### Work instruction:
Copy word for word, please, the lines of the entries below running from the one containing "small += [(g_rope[:, 2" to the one containing "# ... lines 416 to 605 left out", both ends included.

[Records drawn from a dataset]
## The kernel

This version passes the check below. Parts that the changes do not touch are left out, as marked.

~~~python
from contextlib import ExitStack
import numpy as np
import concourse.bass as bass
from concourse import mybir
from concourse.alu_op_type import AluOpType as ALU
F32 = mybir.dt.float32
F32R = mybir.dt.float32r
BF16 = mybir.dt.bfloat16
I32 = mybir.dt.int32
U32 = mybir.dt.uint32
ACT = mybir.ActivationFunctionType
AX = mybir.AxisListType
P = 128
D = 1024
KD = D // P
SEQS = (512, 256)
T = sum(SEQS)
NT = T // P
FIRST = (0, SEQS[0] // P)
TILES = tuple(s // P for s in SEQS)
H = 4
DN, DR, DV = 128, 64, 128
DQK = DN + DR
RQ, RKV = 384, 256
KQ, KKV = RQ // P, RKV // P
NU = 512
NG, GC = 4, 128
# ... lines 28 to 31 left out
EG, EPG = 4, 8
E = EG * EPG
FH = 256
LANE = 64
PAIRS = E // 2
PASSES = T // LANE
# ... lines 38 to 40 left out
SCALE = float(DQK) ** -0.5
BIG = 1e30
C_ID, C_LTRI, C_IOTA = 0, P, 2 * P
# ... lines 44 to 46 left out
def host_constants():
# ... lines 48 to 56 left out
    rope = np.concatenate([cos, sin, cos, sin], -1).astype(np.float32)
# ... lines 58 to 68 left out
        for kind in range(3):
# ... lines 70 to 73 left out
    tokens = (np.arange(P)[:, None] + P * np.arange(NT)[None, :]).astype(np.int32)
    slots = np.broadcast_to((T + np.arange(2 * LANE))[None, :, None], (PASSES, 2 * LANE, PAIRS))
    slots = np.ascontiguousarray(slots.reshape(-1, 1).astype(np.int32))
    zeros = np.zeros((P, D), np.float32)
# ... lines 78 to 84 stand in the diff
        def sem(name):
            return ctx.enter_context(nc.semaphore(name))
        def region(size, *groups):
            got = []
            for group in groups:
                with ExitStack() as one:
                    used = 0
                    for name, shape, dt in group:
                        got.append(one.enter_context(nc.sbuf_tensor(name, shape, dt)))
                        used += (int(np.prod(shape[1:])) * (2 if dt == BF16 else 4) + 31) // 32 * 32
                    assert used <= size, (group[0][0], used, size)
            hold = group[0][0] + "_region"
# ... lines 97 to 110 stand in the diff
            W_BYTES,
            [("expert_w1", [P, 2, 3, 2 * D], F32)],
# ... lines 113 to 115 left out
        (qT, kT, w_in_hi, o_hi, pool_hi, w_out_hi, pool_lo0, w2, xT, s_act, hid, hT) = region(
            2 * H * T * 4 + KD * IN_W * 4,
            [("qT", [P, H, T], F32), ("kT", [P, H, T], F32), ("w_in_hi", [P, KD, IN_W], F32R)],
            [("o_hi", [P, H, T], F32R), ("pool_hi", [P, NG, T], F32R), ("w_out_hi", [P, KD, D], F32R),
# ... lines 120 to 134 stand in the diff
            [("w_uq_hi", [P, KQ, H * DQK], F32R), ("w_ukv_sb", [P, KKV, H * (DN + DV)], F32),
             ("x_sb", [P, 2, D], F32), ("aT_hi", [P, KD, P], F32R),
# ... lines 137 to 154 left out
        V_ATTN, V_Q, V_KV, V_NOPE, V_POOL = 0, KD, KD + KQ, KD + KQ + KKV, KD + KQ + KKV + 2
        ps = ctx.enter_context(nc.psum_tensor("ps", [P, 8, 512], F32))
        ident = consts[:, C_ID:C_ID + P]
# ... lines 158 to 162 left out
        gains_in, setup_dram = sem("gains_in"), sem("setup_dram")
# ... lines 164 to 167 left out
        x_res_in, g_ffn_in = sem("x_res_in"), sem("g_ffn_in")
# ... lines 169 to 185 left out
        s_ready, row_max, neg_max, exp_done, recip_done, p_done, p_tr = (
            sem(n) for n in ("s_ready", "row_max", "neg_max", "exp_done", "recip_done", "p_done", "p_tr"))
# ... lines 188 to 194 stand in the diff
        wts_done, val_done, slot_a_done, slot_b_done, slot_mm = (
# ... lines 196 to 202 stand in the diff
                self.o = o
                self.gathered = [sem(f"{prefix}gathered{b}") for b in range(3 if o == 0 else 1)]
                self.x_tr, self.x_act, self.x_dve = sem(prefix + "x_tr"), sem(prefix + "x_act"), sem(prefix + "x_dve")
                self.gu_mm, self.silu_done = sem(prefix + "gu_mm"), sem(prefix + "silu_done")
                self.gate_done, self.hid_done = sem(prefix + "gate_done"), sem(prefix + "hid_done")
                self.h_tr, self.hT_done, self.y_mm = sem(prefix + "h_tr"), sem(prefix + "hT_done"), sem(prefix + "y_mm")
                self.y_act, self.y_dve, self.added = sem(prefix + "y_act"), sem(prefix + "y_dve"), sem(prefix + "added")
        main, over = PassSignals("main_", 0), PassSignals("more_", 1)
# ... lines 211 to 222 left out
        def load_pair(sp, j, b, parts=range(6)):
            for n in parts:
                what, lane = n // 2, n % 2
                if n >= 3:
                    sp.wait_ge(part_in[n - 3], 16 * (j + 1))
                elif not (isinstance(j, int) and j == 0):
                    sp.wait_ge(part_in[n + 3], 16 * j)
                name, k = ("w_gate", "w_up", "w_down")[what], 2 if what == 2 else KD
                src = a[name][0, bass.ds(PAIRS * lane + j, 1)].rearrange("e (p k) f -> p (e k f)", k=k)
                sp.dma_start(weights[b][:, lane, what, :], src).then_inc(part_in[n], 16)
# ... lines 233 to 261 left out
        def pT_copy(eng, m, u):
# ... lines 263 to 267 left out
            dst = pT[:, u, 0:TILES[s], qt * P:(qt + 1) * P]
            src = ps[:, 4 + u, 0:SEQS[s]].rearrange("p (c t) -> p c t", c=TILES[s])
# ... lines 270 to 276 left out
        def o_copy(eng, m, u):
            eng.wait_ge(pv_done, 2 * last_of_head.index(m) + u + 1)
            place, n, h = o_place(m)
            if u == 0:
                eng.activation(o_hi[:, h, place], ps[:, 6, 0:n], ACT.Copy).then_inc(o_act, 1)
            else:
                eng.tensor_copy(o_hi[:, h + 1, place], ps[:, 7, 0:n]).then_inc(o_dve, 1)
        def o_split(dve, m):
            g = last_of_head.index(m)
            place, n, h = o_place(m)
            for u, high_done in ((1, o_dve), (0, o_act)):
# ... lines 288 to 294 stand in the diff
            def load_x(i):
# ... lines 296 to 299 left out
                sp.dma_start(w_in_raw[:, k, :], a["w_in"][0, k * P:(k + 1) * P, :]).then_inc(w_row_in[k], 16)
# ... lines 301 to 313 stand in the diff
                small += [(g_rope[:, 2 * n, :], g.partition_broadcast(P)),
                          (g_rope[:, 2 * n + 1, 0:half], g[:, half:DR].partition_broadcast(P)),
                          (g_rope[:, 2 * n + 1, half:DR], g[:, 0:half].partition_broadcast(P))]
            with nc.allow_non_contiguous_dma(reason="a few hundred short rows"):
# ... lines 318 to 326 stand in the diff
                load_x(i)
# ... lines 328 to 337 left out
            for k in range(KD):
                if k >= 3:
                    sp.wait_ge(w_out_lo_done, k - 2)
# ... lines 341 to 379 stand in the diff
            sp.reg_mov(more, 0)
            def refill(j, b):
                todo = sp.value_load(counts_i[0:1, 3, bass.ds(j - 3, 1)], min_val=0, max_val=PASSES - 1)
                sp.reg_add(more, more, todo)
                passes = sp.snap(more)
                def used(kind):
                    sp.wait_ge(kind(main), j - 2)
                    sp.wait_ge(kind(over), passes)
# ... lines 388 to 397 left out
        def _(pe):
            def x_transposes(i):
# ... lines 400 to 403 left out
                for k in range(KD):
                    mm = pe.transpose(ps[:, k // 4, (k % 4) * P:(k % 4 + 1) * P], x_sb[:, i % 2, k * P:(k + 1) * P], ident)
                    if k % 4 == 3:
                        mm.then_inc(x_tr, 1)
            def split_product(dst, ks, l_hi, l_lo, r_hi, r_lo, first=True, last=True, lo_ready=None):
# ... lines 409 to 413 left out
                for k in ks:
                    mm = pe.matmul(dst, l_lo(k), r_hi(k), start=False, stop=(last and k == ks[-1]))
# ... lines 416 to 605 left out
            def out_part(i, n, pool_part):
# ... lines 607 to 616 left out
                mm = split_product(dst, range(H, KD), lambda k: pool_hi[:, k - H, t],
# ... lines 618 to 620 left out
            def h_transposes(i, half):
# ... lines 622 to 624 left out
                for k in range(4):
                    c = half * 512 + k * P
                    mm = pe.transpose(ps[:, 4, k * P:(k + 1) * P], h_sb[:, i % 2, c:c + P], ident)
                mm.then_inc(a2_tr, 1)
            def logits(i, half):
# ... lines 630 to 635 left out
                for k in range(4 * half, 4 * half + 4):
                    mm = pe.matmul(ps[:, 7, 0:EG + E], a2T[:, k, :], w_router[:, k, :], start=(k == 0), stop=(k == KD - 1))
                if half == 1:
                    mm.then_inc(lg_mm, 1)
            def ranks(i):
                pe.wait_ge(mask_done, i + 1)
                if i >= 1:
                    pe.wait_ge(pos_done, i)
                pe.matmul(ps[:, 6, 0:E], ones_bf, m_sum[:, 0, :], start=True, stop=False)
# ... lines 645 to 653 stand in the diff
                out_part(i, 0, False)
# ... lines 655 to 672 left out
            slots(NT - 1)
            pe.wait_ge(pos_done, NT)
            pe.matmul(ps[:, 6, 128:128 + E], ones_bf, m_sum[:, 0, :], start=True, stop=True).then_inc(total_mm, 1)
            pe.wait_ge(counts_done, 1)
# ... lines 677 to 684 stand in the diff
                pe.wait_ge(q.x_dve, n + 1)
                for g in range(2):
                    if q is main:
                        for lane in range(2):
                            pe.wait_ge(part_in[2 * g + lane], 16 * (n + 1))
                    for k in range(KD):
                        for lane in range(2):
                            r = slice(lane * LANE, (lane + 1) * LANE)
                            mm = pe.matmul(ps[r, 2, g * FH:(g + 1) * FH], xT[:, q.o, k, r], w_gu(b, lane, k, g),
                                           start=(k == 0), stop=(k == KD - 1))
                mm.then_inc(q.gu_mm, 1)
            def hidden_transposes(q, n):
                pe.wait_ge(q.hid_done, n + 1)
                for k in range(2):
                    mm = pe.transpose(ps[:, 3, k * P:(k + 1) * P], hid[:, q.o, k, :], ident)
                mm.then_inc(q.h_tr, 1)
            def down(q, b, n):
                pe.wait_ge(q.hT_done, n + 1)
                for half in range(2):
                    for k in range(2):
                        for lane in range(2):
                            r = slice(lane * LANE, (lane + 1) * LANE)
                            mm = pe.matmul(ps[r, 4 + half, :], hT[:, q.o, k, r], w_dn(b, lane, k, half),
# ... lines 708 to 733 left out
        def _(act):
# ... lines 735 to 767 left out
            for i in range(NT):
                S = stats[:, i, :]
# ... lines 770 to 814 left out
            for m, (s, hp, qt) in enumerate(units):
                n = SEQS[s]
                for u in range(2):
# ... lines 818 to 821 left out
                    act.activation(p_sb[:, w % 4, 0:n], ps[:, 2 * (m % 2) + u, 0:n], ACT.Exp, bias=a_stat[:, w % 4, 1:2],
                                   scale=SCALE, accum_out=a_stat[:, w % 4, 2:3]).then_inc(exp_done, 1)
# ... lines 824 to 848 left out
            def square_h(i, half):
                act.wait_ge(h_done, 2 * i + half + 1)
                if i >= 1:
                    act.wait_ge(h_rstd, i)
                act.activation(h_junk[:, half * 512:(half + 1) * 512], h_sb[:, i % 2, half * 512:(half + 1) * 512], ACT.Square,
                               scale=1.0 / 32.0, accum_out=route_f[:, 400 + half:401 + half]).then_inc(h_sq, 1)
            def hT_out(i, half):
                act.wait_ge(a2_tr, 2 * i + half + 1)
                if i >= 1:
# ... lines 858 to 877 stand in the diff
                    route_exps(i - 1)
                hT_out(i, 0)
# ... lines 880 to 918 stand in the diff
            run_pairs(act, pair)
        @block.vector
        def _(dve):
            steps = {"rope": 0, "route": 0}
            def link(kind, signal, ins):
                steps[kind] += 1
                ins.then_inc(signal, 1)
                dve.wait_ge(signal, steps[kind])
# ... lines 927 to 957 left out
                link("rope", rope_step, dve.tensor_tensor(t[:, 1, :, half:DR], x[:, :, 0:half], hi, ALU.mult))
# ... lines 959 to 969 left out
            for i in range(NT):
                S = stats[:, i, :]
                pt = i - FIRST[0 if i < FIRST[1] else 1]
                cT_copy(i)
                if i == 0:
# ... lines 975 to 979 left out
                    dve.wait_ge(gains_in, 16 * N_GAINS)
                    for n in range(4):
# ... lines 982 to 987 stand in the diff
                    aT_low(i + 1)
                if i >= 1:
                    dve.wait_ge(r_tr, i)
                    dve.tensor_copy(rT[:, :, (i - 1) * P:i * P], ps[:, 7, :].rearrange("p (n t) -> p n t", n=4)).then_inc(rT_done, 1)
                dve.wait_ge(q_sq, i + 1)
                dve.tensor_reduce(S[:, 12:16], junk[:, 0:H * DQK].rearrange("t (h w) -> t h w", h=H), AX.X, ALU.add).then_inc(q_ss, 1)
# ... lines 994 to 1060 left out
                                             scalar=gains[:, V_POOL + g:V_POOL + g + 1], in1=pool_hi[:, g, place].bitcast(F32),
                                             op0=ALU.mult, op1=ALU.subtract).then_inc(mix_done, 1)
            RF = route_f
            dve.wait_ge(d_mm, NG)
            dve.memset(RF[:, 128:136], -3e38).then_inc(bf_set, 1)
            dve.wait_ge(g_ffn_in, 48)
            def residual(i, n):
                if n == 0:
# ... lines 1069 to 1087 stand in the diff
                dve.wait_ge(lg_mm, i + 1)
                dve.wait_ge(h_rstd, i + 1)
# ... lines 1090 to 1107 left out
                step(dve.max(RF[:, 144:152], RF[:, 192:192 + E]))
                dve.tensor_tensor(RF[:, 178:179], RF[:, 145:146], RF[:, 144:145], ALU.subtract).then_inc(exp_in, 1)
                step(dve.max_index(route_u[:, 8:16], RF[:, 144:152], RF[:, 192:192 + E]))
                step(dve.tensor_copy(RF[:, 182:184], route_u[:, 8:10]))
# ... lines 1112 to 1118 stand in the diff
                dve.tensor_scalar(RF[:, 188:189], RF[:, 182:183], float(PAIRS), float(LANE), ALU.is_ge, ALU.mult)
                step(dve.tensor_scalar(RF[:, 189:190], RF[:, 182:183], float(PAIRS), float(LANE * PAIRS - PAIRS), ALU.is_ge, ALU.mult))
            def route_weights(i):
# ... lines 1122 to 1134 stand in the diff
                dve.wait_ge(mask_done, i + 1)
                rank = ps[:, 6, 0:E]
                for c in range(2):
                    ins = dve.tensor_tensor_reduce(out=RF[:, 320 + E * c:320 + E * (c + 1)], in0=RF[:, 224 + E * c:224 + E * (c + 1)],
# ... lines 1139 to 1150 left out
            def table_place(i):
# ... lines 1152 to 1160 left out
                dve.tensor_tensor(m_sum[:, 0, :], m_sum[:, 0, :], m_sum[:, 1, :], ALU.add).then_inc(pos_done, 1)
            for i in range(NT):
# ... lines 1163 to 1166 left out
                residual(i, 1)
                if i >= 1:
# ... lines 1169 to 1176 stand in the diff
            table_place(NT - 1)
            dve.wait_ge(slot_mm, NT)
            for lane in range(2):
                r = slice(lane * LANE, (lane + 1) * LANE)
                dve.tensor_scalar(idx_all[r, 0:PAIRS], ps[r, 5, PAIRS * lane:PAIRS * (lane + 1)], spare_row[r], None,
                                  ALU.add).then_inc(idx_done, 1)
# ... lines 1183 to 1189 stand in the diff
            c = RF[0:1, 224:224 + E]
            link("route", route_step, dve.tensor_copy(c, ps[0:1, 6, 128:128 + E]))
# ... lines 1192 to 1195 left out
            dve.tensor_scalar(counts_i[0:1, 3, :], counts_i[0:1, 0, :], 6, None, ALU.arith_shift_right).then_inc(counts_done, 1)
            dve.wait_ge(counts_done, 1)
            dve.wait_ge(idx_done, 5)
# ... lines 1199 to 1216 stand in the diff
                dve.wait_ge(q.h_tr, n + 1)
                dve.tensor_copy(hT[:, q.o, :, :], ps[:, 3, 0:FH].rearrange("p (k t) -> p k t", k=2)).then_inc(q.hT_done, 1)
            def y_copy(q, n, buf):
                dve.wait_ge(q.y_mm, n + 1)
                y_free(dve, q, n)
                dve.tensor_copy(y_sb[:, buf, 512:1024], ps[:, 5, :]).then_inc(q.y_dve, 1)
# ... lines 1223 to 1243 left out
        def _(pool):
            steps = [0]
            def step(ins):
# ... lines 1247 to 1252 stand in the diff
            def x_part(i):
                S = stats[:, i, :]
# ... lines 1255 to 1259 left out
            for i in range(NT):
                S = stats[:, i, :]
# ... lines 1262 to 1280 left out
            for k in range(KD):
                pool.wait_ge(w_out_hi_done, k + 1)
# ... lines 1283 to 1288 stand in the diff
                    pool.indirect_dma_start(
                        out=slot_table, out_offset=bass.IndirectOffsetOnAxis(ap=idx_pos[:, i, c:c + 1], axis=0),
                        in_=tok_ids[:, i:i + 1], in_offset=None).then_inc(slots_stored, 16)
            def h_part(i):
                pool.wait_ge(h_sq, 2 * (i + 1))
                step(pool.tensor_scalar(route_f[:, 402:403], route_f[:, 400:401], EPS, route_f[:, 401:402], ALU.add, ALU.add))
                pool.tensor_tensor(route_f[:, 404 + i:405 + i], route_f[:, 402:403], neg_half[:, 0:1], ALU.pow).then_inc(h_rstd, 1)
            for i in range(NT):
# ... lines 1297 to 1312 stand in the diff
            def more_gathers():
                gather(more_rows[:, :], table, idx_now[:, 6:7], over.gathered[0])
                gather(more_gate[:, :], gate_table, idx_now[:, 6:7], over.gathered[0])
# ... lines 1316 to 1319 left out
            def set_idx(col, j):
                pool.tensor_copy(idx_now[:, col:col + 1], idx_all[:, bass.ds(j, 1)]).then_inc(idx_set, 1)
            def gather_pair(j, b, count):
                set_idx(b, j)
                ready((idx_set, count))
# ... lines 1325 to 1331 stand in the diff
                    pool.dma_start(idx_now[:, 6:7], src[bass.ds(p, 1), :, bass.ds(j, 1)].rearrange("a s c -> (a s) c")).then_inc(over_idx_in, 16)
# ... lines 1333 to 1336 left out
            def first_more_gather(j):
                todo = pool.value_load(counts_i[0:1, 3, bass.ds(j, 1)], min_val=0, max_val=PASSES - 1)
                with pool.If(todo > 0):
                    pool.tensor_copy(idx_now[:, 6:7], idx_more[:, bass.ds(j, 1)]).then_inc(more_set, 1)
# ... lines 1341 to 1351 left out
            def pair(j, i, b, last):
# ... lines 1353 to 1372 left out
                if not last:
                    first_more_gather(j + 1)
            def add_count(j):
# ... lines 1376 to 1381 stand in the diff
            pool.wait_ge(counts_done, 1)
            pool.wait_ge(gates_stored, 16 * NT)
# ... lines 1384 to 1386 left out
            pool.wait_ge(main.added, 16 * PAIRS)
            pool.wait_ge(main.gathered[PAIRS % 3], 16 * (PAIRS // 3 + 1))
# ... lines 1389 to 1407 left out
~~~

### Answer to this task:
                small += [(g_rope[:, 2 * n, :], g.partition_broadcast(P)),
                          (g_rope[:, 2 * n + 1, 0:half], g[:, half:DR].partition_broadcast(P)),
                          (g_rope[:, 2 * n + 1, half:DR], g[:, 0:half].partition_broadcast(P))]
            with nc.allow_non_contiguous_dma(reason="a few hundred short rows"):
# ... lines 318 to 326 stand in the diff
                load_x(i)
# ... lines 328 to 337 left out
            for k in range(KD):
                if k >= 3:
                    sp.wait_ge(w_out_lo_done, k - 2)
# ... lines 341 to 379 stand in the diff
            sp.reg_mov(more, 0)
            def refill(j, b):
                todo = sp.value_load(counts_i[0:1, 3, bass.ds(j - 3, 1)], min_val=0, max_val=PASSES - 1)
                sp.reg_add(more, more, todo)
                passes = sp.snap(more)
                def used(kind):
                    sp.wait_ge(kind(main), j - 2)
                    sp.wait_ge(kind(over), passes)
# ... lines 388 to 397 left out
        def _(pe):
            def x_transposes(i):
# ... lines 400 to 403 left out
                for k in range(KD):
                    mm = pe.transpose(ps[:, k // 4, (k % 4) * P:(k % 4 + 1) * P], x_sb[:, i % 2, k * P:(k + 1) * P], ident)
                    if k % 4 == 3:
                        mm.then_inc(x_tr, 1)
            def split_product(dst, ks, l_hi, l_lo, r_hi, r_lo, first=True, last=True, lo_ready=None):
# ... lines 409 to 413 left out
                for k in ks:
                    mm = pe.matmul(dst, l_lo(k), r_hi(k), start=False, stop=(last and k == ks[-1]))
# ... lines 416 to 605 left out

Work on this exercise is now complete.